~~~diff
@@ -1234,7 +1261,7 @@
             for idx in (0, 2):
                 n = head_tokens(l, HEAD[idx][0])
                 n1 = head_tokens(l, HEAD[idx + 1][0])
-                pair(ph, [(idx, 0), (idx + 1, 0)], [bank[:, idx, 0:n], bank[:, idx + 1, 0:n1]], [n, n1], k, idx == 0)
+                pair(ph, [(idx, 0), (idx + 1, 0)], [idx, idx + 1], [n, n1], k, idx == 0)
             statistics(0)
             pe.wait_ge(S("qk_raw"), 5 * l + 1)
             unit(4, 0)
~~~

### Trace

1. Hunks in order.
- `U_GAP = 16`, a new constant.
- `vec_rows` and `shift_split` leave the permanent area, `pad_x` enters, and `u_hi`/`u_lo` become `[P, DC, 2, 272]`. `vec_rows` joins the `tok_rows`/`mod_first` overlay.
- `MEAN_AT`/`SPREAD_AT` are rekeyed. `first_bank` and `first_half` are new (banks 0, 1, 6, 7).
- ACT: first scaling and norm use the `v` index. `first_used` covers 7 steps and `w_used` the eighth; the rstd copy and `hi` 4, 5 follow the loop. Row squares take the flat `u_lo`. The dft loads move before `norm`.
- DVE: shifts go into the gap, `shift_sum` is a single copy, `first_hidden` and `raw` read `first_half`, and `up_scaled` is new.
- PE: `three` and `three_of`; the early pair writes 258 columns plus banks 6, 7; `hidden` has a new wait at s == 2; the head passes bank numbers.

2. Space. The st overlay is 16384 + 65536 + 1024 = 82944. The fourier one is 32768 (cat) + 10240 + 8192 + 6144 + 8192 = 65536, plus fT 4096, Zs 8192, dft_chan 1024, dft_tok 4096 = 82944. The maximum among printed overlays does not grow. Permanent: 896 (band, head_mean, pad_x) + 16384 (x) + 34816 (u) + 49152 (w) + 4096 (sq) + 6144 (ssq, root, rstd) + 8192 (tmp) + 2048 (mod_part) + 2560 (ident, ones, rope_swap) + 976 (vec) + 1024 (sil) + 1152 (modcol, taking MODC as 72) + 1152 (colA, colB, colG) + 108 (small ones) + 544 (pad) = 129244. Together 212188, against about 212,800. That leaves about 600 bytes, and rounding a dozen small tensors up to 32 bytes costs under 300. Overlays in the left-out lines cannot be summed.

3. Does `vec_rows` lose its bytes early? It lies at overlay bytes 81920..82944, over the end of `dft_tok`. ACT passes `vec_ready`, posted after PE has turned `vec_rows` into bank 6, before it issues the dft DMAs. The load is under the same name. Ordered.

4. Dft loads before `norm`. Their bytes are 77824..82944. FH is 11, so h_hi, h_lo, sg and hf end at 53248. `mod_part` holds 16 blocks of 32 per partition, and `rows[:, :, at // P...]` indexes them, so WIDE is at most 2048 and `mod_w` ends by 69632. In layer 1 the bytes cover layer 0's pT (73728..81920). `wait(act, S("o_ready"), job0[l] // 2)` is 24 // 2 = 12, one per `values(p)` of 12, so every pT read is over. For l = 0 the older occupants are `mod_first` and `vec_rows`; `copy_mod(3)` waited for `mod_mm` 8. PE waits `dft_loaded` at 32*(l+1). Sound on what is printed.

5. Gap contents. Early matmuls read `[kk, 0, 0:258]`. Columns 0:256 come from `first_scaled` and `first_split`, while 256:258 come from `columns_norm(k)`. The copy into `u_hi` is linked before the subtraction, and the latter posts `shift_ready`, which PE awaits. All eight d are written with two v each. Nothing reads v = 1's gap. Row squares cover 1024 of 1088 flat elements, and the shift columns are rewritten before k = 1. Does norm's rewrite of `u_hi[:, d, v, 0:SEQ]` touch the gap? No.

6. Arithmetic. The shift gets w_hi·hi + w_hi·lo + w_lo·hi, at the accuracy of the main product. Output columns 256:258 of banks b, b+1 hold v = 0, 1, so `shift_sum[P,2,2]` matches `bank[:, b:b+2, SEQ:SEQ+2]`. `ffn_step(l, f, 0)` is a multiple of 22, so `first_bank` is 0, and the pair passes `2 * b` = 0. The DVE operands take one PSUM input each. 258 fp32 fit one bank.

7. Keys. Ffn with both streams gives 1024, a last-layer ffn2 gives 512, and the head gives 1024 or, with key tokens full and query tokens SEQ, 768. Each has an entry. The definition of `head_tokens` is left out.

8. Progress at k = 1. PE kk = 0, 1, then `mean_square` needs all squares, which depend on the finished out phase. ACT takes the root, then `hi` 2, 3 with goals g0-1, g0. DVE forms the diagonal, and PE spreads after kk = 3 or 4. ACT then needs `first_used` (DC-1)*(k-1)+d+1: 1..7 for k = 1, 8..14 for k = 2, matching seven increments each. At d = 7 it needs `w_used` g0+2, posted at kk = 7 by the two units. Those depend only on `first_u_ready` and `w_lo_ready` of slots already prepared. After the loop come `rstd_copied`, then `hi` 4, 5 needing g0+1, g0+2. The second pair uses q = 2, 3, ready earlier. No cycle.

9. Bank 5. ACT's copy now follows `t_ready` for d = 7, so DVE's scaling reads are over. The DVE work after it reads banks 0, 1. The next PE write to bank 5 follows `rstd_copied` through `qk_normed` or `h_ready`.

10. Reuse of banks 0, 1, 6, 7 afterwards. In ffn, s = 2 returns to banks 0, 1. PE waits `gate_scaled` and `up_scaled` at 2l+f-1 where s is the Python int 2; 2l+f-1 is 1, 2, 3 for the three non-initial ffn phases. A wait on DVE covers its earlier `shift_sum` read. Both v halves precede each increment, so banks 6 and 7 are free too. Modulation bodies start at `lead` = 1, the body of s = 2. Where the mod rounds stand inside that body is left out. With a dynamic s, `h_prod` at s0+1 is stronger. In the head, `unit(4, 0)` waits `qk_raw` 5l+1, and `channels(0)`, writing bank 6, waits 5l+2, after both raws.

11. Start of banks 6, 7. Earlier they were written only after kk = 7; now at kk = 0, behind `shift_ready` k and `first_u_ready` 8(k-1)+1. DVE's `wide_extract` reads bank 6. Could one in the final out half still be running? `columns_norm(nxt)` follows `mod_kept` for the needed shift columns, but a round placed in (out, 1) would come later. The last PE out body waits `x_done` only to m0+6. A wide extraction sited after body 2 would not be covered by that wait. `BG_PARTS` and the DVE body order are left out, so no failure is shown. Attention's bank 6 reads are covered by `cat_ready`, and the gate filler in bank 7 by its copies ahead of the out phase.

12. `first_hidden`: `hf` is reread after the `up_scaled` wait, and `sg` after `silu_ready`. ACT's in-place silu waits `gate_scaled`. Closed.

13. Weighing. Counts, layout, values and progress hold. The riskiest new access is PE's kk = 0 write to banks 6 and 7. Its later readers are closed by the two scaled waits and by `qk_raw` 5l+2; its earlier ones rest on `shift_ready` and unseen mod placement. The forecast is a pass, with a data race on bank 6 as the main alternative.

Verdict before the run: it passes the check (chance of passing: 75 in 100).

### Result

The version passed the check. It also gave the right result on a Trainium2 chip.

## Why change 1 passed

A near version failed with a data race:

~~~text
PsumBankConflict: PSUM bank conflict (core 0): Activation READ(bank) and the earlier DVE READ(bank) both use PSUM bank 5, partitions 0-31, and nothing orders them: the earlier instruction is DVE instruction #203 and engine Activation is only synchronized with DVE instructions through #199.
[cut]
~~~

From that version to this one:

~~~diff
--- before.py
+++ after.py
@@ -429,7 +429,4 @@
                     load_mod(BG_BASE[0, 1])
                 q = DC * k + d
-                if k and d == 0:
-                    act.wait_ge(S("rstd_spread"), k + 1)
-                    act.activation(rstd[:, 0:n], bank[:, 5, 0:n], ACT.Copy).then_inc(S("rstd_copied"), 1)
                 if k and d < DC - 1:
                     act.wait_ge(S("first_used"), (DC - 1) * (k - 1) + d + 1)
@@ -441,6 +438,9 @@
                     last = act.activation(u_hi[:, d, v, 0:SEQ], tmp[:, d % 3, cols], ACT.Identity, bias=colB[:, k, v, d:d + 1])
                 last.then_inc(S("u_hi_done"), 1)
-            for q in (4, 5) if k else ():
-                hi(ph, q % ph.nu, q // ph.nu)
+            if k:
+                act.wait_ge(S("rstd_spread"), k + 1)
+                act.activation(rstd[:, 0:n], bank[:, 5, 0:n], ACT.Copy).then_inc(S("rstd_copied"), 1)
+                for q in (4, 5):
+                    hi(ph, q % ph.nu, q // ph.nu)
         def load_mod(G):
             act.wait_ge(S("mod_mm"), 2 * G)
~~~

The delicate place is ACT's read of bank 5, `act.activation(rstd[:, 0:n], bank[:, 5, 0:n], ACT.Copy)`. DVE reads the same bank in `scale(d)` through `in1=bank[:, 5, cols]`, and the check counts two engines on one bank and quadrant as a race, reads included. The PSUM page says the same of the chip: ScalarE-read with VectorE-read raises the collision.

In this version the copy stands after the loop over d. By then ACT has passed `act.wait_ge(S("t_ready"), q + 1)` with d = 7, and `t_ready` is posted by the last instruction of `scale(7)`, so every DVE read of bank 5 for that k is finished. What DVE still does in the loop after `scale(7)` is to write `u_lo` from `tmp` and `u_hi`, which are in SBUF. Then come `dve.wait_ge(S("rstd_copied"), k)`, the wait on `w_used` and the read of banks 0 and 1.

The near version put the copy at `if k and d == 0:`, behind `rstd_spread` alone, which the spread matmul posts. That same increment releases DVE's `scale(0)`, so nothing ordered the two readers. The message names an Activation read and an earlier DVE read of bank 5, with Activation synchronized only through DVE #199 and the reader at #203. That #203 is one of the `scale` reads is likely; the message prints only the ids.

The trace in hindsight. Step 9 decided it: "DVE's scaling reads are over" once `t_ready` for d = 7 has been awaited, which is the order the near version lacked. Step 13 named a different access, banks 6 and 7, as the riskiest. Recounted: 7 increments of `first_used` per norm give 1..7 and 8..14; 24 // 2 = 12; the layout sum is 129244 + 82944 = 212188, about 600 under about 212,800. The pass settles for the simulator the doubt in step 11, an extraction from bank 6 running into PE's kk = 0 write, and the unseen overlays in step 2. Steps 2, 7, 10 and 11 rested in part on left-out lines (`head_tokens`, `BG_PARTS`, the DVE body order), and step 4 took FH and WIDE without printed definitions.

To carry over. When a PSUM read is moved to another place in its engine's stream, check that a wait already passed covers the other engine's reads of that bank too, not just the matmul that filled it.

##############################

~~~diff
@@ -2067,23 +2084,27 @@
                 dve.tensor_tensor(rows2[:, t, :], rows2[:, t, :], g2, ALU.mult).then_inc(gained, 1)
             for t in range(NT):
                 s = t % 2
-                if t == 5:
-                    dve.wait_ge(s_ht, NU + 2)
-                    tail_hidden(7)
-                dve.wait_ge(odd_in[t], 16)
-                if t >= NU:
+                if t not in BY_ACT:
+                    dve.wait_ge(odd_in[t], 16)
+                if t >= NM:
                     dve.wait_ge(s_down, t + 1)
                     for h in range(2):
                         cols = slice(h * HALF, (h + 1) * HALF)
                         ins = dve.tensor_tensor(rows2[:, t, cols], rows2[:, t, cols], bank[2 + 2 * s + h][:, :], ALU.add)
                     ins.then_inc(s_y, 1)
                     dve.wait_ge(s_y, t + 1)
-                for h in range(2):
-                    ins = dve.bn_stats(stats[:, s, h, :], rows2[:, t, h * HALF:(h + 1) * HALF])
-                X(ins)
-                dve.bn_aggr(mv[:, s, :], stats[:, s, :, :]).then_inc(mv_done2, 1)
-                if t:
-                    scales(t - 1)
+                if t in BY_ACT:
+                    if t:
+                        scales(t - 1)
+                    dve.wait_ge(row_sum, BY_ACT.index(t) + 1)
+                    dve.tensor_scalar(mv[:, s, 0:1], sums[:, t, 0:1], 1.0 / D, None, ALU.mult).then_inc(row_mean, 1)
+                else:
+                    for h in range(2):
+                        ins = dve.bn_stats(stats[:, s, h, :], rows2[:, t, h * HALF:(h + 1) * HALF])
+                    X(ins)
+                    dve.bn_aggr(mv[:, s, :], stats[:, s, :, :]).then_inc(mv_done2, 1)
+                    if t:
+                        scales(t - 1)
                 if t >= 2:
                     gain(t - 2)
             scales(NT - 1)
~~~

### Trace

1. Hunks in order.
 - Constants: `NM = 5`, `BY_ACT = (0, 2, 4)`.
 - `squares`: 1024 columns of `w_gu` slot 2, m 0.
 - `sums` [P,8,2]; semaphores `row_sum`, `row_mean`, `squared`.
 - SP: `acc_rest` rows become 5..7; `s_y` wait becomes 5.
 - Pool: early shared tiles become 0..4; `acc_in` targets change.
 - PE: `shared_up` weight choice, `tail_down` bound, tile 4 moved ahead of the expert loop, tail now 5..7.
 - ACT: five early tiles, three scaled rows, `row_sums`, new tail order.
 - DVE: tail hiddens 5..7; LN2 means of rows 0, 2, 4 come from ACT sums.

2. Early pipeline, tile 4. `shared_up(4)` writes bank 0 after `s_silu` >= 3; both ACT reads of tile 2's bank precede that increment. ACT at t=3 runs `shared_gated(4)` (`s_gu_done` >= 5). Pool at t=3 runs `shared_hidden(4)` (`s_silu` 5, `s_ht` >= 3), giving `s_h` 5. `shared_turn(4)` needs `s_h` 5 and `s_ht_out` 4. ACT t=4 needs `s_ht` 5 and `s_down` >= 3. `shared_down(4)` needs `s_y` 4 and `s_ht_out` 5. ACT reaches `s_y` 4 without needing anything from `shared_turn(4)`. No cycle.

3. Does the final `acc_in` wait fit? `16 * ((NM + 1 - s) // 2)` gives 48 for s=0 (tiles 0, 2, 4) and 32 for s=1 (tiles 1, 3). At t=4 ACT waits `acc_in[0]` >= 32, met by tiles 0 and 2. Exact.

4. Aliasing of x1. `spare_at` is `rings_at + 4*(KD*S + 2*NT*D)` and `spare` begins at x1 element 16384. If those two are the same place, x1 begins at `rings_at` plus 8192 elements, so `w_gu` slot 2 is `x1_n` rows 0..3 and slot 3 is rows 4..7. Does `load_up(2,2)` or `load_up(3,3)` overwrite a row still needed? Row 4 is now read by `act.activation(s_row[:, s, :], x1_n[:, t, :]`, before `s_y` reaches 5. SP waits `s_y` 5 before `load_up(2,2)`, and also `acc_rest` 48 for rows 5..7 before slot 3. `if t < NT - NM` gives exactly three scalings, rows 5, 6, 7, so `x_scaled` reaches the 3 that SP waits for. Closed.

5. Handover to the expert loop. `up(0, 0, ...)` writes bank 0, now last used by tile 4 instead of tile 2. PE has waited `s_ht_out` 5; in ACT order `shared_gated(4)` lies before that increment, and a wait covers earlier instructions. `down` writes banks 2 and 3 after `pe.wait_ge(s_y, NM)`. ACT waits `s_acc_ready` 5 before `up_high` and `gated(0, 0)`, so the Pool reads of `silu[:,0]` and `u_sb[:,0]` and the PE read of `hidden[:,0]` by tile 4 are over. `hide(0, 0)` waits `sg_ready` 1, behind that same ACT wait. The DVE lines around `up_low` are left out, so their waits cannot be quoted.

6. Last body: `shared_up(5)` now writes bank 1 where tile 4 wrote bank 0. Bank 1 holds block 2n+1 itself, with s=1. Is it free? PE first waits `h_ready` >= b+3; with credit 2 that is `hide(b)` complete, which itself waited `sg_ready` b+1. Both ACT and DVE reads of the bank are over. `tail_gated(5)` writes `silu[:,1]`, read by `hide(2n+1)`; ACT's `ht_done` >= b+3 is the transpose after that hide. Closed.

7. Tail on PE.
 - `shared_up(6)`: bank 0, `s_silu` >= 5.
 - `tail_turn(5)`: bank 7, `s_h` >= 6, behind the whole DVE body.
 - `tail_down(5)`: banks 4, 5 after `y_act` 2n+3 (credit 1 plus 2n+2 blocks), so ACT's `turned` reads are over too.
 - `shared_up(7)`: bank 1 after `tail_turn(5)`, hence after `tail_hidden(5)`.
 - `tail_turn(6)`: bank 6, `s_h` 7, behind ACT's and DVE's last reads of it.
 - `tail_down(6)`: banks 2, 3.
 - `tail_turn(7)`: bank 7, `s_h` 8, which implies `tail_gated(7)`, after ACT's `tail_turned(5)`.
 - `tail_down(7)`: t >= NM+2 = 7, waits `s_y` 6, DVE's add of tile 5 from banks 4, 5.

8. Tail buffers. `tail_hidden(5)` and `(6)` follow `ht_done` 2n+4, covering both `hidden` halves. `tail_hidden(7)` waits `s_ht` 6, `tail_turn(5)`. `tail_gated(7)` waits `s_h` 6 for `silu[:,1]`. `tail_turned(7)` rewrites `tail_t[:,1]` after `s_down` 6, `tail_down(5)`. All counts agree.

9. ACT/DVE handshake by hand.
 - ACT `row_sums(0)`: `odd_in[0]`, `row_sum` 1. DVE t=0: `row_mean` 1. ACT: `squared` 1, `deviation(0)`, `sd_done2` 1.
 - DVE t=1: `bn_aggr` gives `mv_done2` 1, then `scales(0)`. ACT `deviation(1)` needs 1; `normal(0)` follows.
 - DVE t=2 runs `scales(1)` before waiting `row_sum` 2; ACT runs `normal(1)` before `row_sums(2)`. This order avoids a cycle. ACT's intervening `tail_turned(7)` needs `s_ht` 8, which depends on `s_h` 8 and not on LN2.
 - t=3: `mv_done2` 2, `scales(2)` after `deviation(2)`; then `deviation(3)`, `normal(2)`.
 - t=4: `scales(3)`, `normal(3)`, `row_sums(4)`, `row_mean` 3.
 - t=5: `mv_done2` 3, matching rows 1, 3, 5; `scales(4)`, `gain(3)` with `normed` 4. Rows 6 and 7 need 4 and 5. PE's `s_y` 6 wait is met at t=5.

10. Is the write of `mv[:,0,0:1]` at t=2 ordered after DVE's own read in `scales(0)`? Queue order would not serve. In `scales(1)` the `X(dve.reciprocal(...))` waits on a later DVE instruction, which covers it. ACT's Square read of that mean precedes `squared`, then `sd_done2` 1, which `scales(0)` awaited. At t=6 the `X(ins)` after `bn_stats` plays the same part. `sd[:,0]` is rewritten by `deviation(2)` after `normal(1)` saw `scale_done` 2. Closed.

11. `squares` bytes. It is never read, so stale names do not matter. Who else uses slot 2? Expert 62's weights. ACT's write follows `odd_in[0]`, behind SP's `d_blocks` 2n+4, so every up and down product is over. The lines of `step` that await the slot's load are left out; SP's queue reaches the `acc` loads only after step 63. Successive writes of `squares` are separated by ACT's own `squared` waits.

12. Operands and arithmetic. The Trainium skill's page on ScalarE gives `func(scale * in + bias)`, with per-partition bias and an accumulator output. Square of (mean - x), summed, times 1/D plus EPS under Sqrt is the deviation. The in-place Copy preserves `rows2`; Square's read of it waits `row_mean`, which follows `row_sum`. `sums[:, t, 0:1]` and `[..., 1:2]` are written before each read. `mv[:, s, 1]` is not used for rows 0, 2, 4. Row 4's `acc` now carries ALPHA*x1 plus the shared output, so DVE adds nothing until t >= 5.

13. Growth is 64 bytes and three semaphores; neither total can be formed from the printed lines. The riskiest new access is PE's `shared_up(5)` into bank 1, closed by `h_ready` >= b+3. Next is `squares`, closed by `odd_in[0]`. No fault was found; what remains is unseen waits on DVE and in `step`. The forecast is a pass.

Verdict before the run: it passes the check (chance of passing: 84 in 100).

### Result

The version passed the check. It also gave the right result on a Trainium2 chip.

##############################

WHAT YOU HAVE TO DO — Leave out every line above except those from the line with "- ACT: first" up to and including the line with "same name. Ordered.", and copy those exactly.

ANSWER AREA —
- ACT: first scaling and norm use the `v` index. `first_used` covers 7 steps and `w_used` the eighth; the rstd copy and `hi` 4, 5 follow the loop. Row squares take the flat `u_lo`. The dft loads move before `norm`.
- DVE: shifts go into the gap, `shift_sum` is a single copy, `first_hidden` and `raw` read `first_half`, and `up_scaled` is new.
- PE: `three` and `three_of`; the early pair writes 258 columns plus banks 6, 7; `hidden` has a new wait at s == 2; the head passes bank numbers.

2. Space. The st overlay is 16384 + 65536 + 1024 = 82944. The fourier one is 32768 (cat) + 10240 + 8192 + 6144 + 8192 = 65536, plus fT 4096, Zs 8192, dft_chan 1024, dft_tok 4096 = 82944. The maximum among printed overlays does not grow. Permanent: 896 (band, head_mean, pad_x) + 16384 (x) + 34816 (u) + 49152 (w) + 4096 (sq) + 6144 (ssq, root, rstd) + 8192 (tmp) + 2048 (mod_part) + 2560 (ident, ones, rope_swap) + 976 (vec) + 1024 (sil) + 1152 (modcol, taking MODC as 72) + 1152 (colA, colB, colG) + 108 (small ones) + 544 (pad) = 129244. Together 212188, against about 212,800. That leaves about 600 bytes, and rounding a dozen small tensors up to 32 bytes costs under 300. Overlays in the left-out lines cannot be summed.

3. Does `vec_rows` lose its bytes early? It lies at overlay bytes 81920..82944, over the end of `dft_tok`. ACT passes `vec_ready`, posted after PE has turned `vec_rows` into bank 6, before it issues the dft DMAs. The load is under the same name. Ordered.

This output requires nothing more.